Top of Records supplied

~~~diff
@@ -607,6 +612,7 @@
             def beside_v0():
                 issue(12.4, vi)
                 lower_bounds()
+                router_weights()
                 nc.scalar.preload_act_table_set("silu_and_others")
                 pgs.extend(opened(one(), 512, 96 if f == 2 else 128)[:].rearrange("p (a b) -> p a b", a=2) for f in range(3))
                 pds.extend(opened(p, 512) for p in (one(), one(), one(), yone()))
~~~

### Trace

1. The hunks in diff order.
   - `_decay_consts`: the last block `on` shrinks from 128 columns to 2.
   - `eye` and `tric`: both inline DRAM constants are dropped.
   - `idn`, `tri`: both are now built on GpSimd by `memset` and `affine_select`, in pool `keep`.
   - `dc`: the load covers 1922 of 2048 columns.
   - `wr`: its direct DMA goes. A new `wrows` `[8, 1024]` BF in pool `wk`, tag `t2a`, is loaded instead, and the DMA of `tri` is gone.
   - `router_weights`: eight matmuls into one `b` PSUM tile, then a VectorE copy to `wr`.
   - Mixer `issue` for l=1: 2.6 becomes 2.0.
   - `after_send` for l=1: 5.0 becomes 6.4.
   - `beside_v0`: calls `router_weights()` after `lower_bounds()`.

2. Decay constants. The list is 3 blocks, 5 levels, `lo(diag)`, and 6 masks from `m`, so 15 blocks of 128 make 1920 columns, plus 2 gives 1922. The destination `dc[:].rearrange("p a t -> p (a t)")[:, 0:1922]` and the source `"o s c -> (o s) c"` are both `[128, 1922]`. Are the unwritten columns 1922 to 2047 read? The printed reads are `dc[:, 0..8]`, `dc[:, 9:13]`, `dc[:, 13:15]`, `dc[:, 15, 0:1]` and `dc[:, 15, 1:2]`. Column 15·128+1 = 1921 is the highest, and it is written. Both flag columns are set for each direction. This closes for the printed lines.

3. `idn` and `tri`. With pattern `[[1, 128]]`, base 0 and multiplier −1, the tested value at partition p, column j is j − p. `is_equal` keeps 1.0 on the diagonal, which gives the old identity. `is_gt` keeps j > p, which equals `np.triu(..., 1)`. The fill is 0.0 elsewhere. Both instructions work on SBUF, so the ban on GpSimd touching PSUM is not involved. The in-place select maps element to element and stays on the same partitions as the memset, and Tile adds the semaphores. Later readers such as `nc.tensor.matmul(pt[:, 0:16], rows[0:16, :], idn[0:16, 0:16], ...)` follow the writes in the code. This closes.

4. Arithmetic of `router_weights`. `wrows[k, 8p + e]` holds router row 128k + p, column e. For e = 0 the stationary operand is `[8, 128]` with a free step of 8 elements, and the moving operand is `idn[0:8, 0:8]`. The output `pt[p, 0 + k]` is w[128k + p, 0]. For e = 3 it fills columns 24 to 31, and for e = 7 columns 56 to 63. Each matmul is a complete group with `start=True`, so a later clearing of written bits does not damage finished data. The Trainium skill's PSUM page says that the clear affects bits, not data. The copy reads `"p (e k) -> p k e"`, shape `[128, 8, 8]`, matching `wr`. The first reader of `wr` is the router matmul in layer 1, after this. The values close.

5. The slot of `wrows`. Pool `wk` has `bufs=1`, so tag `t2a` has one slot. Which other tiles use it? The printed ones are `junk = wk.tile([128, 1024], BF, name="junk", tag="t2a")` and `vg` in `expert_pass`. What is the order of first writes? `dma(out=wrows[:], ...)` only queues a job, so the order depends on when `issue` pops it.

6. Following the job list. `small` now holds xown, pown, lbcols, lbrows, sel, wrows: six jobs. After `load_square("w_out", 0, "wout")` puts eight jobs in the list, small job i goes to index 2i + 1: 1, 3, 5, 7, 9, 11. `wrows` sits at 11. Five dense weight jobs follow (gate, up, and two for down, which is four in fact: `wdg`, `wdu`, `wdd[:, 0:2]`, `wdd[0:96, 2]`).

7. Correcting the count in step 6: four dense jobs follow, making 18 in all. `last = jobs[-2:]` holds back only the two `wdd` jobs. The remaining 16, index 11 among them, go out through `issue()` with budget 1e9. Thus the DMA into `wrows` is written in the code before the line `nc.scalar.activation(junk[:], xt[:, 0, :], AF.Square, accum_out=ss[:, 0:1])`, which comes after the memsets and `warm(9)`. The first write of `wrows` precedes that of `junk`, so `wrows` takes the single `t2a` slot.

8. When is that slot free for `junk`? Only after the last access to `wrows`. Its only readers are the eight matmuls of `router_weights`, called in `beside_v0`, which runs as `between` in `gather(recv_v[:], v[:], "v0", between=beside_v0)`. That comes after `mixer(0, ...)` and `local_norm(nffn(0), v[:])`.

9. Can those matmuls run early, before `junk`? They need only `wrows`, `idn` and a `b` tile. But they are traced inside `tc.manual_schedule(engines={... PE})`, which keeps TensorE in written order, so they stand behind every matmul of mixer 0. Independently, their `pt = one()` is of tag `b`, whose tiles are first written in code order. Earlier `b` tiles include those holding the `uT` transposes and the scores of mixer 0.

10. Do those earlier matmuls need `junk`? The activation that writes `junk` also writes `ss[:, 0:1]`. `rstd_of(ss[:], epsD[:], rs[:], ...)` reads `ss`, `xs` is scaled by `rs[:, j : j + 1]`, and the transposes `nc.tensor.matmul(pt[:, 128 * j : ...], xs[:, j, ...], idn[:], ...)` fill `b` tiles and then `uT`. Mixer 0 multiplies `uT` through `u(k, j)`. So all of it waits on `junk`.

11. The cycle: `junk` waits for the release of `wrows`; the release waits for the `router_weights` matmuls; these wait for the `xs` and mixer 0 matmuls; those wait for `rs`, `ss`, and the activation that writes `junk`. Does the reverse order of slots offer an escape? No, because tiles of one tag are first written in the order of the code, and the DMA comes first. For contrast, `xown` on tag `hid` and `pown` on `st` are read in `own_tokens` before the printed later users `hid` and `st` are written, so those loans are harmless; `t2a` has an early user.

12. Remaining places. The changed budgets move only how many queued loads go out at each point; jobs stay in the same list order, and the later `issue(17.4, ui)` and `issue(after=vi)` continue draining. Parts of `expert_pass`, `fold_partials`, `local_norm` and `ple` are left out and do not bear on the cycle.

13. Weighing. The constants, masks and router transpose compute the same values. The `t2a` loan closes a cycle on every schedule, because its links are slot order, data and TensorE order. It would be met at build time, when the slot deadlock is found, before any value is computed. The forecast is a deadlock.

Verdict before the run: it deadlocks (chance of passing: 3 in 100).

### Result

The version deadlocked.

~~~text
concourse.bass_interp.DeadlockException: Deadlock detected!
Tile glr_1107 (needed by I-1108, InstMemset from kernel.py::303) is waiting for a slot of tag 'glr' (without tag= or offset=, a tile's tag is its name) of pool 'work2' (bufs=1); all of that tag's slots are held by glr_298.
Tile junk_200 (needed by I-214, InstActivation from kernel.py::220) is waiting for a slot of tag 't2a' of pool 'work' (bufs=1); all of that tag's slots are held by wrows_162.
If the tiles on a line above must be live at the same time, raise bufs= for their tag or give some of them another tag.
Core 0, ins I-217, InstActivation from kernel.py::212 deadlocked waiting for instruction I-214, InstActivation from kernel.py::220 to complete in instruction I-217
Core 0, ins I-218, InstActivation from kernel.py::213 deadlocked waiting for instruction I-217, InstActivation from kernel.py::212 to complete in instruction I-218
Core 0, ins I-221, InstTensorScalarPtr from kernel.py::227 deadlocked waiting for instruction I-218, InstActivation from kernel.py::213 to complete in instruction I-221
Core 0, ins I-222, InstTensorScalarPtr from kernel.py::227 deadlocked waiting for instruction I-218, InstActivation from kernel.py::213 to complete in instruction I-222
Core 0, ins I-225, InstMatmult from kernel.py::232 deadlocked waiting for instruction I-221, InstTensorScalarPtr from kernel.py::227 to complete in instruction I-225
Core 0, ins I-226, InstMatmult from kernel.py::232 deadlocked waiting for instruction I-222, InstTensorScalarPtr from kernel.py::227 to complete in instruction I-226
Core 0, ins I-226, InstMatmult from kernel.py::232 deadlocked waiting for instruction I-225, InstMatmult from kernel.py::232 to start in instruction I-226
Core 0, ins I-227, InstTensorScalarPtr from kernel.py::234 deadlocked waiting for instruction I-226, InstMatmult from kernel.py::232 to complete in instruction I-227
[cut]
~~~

Bottom of Records supplied

Prompt → Print precisely the lines from the one with "start in instruction I-226" through the end of the data above, adding nothing.

Task result →
Core 0, ins I-226, InstMatmult from kernel.py::232 deadlocked waiting for instruction I-225, InstMatmult from kernel.py::232 to start in instruction I-226
Core 0, ins I-227, InstTensorScalarPtr from kernel.py::234 deadlocked waiting for instruction I-226, InstMatmult from kernel.py::232 to complete in instruction I-227
[cut]
~~~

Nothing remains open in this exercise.